Your objective |
Your job is to set down the stretch of entries that opens with the line containing "HGRN_WIDTH = MIX_WIDTH - ATTN_WIDTH" and closes with the line containing "(DEPTH, D_MODEL, 2". Keep both end lines, copy each exactly, and add nothing.

(Data extracted from a collection)
- - - -
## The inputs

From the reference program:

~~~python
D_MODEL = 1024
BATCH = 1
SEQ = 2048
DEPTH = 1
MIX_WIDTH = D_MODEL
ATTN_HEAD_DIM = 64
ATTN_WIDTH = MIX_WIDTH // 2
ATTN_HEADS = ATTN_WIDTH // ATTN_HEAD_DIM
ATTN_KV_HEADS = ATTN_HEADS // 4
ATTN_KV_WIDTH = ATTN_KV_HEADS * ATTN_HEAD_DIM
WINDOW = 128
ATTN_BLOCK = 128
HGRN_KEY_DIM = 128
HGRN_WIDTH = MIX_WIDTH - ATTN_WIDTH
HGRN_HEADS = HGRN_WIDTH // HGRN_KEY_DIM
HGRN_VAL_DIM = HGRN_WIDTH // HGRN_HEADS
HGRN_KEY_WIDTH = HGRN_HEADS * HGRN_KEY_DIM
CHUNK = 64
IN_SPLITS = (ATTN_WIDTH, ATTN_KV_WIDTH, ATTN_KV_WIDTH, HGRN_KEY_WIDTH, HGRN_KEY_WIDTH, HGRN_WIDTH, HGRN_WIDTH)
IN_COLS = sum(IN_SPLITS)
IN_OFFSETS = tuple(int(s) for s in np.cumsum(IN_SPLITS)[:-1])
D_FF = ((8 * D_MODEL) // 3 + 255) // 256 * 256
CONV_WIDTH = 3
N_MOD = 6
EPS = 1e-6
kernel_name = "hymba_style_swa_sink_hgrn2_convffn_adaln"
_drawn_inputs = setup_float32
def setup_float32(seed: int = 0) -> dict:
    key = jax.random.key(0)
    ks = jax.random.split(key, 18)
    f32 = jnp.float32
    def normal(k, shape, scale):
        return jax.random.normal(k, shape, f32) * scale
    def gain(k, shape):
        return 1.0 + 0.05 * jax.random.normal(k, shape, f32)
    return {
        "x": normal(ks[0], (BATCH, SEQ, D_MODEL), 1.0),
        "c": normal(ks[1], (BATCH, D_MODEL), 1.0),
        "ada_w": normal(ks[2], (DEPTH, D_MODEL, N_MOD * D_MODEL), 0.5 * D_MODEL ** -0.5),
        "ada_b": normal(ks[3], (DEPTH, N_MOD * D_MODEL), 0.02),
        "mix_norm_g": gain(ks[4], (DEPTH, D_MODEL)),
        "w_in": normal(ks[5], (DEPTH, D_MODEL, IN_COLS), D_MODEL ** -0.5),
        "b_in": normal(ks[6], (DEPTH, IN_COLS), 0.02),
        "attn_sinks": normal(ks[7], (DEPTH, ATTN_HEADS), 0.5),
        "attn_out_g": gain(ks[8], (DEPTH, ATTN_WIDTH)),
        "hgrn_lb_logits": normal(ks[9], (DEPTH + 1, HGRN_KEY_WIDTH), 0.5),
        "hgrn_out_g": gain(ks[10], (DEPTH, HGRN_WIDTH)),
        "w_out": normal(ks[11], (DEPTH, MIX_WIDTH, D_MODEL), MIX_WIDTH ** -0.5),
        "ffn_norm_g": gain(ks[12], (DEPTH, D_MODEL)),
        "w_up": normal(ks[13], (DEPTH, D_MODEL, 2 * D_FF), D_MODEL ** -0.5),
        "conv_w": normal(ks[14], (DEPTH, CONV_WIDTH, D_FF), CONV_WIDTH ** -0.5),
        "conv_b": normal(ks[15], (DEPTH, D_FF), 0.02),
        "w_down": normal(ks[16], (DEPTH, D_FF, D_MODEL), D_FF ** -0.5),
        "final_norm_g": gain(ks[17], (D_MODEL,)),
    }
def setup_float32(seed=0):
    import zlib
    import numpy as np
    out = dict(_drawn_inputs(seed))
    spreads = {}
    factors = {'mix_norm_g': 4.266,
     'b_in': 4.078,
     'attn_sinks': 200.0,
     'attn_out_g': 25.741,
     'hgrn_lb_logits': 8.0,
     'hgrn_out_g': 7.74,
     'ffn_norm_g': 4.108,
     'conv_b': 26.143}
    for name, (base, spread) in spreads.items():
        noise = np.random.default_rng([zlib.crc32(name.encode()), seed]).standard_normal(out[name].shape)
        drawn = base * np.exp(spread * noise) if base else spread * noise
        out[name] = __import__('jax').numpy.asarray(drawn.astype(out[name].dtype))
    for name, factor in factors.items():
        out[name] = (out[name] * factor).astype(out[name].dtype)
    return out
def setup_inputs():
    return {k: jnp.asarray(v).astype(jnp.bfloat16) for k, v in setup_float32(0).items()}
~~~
- - - -
Response for this exercise |
HGRN_WIDTH = MIX_WIDTH - ATTN_WIDTH
HGRN_HEADS = HGRN_WIDTH // HGRN_KEY_DIM
HGRN_VAL_DIM = HGRN_WIDTH // HGRN_HEADS
HGRN_KEY_WIDTH = HGRN_HEADS * HGRN_KEY_DIM
CHUNK = 64
IN_SPLITS = (ATTN_WIDTH, ATTN_KV_WIDTH, ATTN_KV_WIDTH, HGRN_KEY_WIDTH, HGRN_KEY_WIDTH, HGRN_WIDTH, HGRN_WIDTH)
IN_COLS = sum(IN_SPLITS)
IN_OFFSETS = tuple(int(s) for s in np.cumsum(IN_SPLITS)[:-1])
D_FF = ((8 * D_MODEL) // 3 + 255) // 256 * 256
CONV_WIDTH = 3
N_MOD = 6
EPS = 1e-6
kernel_name = "hymba_style_swa_sink_hgrn2_convffn_adaln"
_drawn_inputs = setup_float32
def setup_float32(seed: int = 0) -> dict:
    key = jax.random.key(0)
    ks = jax.random.split(key, 18)
    f32 = jnp.float32
    def normal(k, shape, scale):
        return jax.random.normal(k, shape, f32) * scale
    def gain(k, shape):
        return 1.0 + 0.05 * jax.random.normal(k, shape, f32)
    return {
        "x": normal(ks[0], (BATCH, SEQ, D_MODEL), 1.0),
        "c": normal(ks[1], (BATCH, D_MODEL), 1.0),
        "ada_w": normal(ks[2], (DEPTH, D_MODEL, N_MOD * D_MODEL), 0.5 * D_MODEL ** -0.5),
        "ada_b": normal(ks[3], (DEPTH, N_MOD * D_MODEL), 0.02),
        "mix_norm_g": gain(ks[4], (DEPTH, D_MODEL)),
        "w_in": normal(ks[5], (DEPTH, D_MODEL, IN_COLS), D_MODEL ** -0.5),
        "b_in": normal(ks[6], (DEPTH, IN_COLS), 0.02),
        "attn_sinks": normal(ks[7], (DEPTH, ATTN_HEADS), 0.5),
        "attn_out_g": gain(ks[8], (DEPTH, ATTN_WIDTH)),
        "hgrn_lb_logits": normal(ks[9], (DEPTH + 1, HGRN_KEY_WIDTH), 0.5),
        "hgrn_out_g": gain(ks[10], (DEPTH, HGRN_WIDTH)),
        "w_out": normal(ks[11], (DEPTH, MIX_WIDTH, D_MODEL), MIX_WIDTH ** -0.5),
        "ffn_norm_g": gain(ks[12], (DEPTH, D_MODEL)),
        "w_up": normal(ks[13], (DEPTH, D_MODEL, 2 * D_FF), D_MODEL ** -0.5),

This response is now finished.